- Opening Delimiter -

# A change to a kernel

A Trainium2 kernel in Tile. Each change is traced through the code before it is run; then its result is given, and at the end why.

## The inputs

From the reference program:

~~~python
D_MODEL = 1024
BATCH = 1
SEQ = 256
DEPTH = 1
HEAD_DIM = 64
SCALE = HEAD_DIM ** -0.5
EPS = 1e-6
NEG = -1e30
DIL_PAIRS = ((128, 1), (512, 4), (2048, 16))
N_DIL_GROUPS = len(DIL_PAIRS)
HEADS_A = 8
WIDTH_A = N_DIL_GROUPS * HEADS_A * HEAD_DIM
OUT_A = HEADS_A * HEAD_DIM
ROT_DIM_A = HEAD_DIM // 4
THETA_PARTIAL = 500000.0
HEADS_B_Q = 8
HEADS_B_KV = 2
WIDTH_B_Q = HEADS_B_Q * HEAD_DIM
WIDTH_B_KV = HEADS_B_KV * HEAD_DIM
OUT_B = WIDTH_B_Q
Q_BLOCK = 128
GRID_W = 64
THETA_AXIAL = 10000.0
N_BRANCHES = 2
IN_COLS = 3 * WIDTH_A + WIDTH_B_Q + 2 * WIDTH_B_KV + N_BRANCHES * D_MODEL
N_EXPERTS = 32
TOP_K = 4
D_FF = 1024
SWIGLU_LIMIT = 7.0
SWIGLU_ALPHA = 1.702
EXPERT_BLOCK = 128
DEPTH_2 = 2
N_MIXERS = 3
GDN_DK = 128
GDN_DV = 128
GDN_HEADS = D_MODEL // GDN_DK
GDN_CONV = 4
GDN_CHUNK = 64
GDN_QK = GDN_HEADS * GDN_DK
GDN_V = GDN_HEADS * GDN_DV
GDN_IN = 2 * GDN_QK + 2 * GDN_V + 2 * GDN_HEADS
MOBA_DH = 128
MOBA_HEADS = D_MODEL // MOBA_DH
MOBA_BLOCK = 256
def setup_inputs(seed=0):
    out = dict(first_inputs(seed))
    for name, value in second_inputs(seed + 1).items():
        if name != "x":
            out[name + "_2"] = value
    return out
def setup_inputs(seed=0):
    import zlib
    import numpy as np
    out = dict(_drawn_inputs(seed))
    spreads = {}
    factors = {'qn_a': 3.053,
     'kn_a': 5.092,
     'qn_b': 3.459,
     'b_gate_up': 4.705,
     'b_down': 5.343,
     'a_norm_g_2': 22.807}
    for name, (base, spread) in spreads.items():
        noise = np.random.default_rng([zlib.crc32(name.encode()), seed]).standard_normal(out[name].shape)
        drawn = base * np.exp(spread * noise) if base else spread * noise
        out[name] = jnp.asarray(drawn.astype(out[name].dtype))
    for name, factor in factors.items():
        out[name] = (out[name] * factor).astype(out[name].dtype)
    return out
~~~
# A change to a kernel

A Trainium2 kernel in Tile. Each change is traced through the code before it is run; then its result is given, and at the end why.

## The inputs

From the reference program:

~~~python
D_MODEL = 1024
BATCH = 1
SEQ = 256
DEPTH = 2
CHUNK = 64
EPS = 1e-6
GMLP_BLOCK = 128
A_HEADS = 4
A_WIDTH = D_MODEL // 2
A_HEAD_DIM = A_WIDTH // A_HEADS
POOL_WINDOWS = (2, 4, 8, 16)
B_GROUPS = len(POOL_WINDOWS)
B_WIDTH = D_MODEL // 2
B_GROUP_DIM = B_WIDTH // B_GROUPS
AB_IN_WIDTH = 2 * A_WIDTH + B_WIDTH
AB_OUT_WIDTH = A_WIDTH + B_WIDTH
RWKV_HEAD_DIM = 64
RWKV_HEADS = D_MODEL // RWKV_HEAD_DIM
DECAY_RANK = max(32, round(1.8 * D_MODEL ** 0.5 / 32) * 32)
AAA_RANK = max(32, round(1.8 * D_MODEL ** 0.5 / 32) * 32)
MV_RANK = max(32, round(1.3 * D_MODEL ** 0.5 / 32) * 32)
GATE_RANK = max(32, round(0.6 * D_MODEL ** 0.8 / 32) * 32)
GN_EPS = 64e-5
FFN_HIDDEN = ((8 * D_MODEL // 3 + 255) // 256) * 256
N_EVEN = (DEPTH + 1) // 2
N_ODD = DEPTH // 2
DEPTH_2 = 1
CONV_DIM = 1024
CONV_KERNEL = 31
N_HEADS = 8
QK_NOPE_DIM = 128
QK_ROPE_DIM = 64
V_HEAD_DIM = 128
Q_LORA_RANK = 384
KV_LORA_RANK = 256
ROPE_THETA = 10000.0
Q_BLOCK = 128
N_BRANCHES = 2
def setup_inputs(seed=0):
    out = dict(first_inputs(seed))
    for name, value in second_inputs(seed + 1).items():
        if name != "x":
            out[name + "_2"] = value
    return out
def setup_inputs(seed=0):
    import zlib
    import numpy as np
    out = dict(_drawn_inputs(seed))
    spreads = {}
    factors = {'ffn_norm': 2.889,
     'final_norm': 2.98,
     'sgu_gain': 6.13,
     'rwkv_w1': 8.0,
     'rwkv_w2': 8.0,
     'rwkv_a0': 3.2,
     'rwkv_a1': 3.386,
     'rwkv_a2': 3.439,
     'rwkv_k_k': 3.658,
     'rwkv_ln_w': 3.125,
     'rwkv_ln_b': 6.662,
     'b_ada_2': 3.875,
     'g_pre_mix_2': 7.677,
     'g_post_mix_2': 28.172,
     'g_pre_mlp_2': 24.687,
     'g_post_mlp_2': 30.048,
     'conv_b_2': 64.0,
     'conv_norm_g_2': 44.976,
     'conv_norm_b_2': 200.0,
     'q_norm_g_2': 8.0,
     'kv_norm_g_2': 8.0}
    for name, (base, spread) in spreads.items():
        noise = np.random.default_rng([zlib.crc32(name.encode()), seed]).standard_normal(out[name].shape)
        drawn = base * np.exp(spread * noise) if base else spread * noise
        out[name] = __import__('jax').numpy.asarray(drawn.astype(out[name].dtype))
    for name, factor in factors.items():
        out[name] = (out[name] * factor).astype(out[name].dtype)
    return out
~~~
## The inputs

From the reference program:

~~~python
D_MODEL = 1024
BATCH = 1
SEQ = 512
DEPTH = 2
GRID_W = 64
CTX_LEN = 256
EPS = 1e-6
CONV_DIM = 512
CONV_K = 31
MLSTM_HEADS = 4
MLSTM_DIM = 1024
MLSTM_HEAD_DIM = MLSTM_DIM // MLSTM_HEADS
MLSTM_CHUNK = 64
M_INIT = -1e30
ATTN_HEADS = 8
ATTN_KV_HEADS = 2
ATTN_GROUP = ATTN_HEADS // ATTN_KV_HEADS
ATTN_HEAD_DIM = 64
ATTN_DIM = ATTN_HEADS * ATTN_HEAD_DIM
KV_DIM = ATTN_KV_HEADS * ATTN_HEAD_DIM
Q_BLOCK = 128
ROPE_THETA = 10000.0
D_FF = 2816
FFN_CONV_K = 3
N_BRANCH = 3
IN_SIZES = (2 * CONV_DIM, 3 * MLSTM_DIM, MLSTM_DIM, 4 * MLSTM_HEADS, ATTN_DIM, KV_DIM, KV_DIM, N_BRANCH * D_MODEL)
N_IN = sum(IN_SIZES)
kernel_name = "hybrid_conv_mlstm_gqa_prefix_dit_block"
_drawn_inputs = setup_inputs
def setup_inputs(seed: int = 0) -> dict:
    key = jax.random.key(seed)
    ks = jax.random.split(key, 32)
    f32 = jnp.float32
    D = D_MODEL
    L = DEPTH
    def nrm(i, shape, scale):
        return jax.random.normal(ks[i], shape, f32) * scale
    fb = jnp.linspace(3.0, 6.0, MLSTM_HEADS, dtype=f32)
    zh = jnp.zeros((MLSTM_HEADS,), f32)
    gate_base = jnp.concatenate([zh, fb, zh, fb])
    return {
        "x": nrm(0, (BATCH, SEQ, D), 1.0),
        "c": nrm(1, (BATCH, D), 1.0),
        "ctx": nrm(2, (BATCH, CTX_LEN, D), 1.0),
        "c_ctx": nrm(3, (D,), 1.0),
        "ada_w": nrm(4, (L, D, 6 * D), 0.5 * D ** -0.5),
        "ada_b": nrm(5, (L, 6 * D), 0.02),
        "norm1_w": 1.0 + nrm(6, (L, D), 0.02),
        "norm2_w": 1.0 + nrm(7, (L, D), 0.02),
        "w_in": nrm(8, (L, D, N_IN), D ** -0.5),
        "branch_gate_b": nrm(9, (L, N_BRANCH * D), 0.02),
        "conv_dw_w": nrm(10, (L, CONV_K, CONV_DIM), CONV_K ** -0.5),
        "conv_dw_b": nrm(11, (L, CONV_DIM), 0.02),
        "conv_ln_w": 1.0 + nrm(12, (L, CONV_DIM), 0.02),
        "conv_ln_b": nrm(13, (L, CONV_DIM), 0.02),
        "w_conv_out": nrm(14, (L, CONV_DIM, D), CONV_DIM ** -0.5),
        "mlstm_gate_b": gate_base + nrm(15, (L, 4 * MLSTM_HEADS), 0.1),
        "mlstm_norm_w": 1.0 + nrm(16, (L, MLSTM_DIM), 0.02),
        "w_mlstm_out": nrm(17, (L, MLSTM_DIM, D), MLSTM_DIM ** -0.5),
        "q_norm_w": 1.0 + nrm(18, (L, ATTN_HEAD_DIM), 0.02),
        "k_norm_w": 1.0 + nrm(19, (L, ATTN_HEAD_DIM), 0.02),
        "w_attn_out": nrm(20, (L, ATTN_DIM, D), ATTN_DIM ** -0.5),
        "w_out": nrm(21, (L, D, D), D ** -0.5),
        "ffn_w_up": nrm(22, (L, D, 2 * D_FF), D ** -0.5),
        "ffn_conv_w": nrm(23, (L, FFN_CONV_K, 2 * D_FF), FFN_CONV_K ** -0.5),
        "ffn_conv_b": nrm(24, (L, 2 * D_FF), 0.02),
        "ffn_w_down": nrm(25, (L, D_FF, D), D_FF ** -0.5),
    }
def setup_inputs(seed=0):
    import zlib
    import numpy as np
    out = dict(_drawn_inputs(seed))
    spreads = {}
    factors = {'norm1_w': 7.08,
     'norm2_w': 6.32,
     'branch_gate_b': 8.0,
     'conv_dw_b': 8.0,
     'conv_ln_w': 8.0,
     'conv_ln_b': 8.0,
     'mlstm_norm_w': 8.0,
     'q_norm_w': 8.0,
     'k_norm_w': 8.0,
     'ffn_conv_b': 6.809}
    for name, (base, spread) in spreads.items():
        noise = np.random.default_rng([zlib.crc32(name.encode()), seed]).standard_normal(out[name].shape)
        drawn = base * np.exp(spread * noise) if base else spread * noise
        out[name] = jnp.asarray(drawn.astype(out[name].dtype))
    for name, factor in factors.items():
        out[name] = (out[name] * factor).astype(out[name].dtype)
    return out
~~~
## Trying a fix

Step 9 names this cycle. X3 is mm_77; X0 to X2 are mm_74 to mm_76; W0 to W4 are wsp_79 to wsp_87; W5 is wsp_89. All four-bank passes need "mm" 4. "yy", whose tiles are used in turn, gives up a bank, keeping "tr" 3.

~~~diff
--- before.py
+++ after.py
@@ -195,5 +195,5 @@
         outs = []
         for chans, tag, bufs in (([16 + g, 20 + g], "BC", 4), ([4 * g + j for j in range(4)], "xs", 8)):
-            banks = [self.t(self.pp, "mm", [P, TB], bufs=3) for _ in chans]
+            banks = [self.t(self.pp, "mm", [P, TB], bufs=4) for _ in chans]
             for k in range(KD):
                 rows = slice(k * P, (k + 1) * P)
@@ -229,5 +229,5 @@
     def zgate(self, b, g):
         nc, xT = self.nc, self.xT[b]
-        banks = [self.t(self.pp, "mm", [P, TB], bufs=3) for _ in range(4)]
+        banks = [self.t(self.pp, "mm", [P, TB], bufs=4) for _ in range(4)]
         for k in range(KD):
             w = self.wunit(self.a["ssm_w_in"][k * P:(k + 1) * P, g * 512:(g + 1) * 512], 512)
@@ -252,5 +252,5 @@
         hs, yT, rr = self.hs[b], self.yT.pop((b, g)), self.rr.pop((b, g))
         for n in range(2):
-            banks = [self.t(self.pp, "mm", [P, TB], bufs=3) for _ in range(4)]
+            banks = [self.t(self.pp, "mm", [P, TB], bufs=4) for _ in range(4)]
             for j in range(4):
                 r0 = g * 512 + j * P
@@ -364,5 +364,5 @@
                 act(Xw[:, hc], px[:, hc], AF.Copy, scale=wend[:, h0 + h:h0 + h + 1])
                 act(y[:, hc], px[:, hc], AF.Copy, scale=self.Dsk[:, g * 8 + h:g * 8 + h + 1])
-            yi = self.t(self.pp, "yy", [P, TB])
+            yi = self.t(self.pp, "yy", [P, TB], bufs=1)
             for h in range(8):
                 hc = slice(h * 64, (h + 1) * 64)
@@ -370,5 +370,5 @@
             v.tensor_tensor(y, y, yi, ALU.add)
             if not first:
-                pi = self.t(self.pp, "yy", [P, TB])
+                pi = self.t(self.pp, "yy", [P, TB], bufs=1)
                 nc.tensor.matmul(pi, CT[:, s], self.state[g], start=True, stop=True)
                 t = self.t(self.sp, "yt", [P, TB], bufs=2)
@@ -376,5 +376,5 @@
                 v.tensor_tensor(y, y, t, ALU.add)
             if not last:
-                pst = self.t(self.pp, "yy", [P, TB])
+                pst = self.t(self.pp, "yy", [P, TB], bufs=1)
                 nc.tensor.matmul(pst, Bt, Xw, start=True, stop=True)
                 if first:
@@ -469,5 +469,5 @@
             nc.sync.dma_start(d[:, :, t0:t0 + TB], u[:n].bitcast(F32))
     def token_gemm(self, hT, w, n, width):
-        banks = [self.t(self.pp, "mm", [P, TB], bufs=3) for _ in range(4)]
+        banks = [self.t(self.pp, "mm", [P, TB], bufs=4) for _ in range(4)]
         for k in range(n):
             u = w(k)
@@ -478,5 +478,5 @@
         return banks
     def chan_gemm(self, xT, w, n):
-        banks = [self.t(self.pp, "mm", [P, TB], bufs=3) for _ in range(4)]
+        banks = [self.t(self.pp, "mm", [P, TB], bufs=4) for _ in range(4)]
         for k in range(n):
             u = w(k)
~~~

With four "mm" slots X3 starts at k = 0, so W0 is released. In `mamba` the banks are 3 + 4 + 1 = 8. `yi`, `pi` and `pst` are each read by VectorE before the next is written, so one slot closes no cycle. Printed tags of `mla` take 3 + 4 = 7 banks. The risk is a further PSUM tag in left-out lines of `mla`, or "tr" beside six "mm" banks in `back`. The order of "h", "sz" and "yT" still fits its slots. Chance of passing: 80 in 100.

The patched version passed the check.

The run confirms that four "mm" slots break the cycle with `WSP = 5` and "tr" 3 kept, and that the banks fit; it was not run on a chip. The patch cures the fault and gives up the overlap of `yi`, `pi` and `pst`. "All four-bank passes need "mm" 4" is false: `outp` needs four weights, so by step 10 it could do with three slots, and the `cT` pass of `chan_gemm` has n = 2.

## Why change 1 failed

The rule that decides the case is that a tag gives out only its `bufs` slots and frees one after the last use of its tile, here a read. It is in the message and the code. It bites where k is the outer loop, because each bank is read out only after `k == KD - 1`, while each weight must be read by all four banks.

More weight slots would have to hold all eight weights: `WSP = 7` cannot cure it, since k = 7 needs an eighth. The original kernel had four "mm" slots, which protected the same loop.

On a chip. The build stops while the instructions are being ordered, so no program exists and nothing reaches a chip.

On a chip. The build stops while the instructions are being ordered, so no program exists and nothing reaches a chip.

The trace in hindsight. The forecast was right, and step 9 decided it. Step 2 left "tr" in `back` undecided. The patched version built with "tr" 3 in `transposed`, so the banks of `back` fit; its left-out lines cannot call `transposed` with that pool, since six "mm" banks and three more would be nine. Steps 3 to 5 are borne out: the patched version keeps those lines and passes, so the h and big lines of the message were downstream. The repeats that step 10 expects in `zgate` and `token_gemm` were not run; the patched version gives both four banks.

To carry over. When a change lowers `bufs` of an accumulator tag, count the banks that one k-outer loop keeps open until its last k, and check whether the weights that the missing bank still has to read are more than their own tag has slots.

- Closing Delimiter -

= What to produce =
All of the lines above that carry the string "message" need to be found and copied.

= Answer to the exercise =
The rule that decides the case is that a tag gives out only its `bufs` slots and frees one after the last use of its tile, here a read. It is in the message and the code. It bites where k is the outer loop, because each bank is read out only after `k == KD - 1`, while each weight must be read by all four banks.
The trace in hindsight. The forecast was right, and step 9 decided it. Step 2 left "tr" in `back` undecided. The patched version built with "tr" 3 in `transposed`, so the banks of `back` fit; its left-out lines cannot call `transposed` with that pool, since six "mm" banks and three more would be nine. Steps 3 to 5 are borne out: the patched version keeps those lines and passes, so the h and big lines of the message were downstream. The repeats that step 10 expects in `zgate` and `token_gemm` were not run; the patched version gives both four banks.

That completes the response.